WHAT YOU ARE ASKED TO DO: Show all lines from the material that carry the word "mult".

INFORMATION SUPPLIED:
━━━

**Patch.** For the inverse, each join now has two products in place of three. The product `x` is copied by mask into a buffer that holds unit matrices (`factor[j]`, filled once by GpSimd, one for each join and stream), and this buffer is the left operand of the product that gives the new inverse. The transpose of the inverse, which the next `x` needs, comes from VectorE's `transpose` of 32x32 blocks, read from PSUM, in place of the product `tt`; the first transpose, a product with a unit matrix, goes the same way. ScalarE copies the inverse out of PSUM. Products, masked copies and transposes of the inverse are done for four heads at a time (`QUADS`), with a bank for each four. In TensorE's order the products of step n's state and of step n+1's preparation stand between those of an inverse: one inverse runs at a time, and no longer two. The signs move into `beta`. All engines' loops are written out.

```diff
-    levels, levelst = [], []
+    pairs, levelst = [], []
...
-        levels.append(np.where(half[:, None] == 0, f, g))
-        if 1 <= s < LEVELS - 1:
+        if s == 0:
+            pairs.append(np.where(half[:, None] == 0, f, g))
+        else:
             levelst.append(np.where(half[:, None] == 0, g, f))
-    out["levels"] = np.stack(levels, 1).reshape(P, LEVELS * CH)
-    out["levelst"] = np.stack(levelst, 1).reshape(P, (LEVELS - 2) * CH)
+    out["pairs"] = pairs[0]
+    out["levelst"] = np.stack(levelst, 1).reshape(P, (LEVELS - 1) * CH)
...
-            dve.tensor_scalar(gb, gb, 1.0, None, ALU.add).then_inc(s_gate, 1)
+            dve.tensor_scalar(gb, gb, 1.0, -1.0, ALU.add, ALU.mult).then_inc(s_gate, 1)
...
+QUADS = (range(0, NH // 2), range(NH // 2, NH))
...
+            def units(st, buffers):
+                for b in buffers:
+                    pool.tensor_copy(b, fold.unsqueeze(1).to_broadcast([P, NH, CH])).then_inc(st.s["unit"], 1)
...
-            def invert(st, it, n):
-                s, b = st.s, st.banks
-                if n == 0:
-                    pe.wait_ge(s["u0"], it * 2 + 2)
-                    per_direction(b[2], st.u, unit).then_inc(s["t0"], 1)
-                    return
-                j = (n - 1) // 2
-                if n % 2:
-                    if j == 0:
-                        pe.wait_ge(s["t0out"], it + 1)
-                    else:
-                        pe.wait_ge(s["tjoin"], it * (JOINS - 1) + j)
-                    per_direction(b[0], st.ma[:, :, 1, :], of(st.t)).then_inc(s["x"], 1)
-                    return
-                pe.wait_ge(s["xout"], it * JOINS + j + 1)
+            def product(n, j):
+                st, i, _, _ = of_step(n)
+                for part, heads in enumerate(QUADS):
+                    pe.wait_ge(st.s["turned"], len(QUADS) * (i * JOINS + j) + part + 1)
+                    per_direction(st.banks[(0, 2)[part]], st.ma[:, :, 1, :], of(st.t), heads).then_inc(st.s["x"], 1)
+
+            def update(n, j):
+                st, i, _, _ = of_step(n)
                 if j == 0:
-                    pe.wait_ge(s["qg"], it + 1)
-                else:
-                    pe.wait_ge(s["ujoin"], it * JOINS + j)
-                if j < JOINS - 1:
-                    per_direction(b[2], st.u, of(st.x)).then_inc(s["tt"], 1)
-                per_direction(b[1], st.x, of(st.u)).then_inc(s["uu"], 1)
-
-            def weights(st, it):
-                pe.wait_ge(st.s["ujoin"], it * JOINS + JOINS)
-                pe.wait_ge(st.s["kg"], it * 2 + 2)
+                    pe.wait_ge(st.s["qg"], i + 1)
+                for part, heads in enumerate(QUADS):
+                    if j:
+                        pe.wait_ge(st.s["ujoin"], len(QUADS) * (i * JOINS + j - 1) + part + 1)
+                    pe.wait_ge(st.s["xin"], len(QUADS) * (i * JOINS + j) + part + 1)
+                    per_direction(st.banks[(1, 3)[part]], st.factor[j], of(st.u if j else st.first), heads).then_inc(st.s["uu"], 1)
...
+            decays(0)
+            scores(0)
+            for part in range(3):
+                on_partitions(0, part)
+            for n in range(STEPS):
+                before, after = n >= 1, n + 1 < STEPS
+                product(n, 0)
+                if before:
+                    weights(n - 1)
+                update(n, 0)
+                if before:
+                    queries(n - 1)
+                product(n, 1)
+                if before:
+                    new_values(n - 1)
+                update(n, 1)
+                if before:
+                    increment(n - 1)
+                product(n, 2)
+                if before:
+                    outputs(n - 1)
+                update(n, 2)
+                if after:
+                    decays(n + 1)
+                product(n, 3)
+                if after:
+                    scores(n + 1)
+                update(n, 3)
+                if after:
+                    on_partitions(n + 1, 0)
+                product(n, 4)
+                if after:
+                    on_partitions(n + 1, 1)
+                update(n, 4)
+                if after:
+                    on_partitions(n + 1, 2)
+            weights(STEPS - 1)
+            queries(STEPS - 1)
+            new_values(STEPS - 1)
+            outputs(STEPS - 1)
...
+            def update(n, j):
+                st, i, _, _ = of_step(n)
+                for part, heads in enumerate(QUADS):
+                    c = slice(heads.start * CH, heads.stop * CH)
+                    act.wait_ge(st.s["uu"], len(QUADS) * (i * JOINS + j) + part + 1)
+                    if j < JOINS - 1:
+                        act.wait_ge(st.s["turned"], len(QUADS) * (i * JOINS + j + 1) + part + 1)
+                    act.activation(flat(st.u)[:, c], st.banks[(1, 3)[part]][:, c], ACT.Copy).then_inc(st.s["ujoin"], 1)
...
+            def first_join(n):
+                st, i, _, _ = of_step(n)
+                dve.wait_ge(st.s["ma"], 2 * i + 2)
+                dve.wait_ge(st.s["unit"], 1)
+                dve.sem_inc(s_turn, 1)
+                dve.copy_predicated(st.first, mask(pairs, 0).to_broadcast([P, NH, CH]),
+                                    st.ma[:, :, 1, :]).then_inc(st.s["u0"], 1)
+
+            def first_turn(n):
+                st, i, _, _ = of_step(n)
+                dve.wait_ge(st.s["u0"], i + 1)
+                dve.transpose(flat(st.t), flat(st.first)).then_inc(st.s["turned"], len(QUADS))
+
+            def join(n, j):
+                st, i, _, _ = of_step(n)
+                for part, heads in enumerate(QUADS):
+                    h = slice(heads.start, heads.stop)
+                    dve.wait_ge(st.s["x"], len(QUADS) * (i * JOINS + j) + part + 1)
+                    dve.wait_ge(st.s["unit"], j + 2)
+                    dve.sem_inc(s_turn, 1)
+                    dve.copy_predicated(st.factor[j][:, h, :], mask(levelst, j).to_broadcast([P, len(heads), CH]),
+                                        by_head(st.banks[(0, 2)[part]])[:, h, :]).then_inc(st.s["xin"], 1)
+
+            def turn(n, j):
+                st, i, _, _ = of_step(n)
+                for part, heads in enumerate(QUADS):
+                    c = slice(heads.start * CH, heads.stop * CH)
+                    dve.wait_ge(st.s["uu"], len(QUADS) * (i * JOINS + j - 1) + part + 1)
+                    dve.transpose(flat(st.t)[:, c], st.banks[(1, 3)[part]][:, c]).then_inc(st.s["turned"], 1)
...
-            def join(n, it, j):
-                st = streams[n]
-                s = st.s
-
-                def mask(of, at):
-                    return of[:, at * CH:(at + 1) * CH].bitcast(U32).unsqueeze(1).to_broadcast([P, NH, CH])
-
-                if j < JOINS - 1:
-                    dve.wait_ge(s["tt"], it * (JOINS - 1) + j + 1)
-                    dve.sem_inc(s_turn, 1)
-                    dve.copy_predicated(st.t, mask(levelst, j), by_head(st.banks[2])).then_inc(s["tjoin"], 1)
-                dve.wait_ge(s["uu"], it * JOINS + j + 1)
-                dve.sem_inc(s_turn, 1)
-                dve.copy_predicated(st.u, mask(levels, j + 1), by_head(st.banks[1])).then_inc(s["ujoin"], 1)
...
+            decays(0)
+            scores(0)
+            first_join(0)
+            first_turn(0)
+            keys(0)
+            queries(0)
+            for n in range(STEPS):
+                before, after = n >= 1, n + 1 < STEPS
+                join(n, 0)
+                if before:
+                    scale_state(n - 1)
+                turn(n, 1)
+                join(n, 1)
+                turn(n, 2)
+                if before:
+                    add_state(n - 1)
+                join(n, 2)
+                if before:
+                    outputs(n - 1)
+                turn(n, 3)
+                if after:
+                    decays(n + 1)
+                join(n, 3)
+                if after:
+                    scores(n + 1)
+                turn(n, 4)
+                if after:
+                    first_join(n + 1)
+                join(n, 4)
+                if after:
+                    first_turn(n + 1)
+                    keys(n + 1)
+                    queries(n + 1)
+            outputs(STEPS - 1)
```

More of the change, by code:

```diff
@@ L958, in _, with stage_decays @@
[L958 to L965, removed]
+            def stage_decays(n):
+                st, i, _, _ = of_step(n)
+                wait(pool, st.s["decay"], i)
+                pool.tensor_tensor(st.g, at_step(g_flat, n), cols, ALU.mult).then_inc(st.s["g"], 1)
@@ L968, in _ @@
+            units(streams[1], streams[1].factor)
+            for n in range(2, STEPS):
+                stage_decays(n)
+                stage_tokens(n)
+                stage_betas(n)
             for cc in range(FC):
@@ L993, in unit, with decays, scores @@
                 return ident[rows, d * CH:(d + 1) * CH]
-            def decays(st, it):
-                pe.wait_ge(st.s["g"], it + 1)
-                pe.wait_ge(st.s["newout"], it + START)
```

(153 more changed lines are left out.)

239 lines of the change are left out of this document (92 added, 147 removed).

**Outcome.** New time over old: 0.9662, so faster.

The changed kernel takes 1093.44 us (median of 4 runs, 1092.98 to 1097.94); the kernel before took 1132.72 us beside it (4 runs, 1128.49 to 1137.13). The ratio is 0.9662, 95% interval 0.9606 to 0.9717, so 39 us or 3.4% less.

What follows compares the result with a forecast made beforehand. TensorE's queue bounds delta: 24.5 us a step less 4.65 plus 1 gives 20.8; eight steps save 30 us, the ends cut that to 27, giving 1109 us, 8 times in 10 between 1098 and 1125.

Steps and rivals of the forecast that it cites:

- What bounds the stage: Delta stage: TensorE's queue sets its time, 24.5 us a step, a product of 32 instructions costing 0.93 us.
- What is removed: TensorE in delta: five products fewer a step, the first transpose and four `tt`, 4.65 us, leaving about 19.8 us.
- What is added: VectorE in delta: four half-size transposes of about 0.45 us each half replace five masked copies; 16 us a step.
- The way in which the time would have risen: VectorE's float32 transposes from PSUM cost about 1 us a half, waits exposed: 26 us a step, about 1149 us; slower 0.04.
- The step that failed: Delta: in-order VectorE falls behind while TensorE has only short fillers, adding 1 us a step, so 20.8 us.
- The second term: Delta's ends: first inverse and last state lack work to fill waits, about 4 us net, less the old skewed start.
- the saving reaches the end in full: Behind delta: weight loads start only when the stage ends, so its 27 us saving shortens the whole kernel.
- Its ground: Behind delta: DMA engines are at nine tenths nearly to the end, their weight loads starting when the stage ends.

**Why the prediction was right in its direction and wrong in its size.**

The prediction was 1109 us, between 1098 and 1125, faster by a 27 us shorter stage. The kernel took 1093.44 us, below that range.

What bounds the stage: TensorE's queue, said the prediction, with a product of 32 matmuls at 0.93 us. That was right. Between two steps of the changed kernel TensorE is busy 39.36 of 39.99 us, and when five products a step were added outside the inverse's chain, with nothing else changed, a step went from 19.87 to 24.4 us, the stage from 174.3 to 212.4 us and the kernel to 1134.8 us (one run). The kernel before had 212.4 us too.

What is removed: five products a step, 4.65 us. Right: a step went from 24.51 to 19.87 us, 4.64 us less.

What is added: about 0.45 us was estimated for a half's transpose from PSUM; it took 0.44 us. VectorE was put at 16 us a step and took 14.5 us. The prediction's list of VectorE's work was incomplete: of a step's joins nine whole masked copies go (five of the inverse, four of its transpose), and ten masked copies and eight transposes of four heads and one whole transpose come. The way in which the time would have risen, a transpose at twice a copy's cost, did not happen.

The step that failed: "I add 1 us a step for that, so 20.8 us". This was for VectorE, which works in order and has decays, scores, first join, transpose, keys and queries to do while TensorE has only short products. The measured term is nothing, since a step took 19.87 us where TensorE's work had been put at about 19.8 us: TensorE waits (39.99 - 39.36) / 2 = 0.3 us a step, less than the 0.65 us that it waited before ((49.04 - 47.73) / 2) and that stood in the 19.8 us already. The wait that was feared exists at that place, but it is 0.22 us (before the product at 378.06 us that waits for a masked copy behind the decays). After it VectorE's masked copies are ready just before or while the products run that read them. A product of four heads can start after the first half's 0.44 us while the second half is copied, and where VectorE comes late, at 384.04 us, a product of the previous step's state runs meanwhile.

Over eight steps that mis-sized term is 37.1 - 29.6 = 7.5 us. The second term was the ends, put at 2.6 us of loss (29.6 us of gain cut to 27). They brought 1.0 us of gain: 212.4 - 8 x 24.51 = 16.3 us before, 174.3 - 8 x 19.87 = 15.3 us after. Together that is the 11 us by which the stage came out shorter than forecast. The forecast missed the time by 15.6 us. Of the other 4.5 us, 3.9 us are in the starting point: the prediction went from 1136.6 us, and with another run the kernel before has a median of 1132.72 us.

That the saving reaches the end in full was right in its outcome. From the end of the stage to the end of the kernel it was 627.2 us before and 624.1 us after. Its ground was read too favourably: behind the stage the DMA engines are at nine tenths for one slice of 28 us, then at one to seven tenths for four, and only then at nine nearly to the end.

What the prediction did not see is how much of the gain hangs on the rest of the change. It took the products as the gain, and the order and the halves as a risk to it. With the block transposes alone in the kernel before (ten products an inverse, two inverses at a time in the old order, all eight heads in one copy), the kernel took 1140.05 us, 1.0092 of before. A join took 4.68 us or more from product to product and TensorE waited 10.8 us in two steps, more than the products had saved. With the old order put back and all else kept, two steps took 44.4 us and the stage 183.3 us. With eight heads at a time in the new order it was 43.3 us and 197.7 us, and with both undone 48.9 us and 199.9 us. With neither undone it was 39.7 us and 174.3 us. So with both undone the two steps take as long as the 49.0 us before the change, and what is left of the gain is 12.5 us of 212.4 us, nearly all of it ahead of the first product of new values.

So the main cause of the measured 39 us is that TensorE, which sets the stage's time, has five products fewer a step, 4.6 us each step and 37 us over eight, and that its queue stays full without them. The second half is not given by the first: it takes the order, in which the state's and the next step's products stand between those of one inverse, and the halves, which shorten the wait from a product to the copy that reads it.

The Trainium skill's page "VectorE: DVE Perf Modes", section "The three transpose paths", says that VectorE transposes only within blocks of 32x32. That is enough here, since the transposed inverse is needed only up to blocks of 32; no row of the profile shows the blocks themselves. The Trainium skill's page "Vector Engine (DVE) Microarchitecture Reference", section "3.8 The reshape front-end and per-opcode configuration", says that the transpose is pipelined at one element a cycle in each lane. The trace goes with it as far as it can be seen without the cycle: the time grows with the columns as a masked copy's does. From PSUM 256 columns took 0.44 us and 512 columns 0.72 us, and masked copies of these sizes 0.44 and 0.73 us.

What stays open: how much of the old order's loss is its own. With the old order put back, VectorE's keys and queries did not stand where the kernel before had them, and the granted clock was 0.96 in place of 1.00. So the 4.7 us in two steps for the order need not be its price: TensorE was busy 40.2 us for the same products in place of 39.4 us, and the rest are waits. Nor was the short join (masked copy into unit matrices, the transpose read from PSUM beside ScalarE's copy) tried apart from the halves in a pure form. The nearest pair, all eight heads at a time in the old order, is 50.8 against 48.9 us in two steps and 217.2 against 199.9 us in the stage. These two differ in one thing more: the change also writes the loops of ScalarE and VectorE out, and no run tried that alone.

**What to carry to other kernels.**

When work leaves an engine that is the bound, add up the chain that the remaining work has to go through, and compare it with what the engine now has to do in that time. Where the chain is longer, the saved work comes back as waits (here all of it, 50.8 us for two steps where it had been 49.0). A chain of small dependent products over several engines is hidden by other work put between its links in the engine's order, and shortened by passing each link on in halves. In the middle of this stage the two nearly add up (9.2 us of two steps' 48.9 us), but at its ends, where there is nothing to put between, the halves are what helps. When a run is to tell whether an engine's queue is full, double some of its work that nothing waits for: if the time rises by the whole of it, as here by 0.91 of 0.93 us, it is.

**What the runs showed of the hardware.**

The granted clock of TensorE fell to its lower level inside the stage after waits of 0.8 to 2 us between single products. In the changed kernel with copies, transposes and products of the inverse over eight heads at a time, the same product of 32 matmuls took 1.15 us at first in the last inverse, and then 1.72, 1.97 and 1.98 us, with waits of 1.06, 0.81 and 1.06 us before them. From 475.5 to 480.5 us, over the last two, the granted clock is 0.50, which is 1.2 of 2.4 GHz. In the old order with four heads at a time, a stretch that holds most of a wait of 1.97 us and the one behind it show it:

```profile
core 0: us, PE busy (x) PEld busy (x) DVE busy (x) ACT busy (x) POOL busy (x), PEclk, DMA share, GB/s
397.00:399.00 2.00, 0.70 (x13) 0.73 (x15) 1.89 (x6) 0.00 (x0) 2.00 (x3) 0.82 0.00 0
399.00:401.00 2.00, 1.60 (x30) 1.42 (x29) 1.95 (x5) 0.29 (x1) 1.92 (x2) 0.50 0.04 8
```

━━━

SOLVED EXERCISE:
+            dve.tensor_scalar(gb, gb, 1.0, -1.0, ALU.add, ALU.mult).then_inc(s_gate, 1)
+                pool.tensor_tensor(st.g, at_step(g_flat, n), cols, ALU.mult).then_inc(st.s["g"], 1)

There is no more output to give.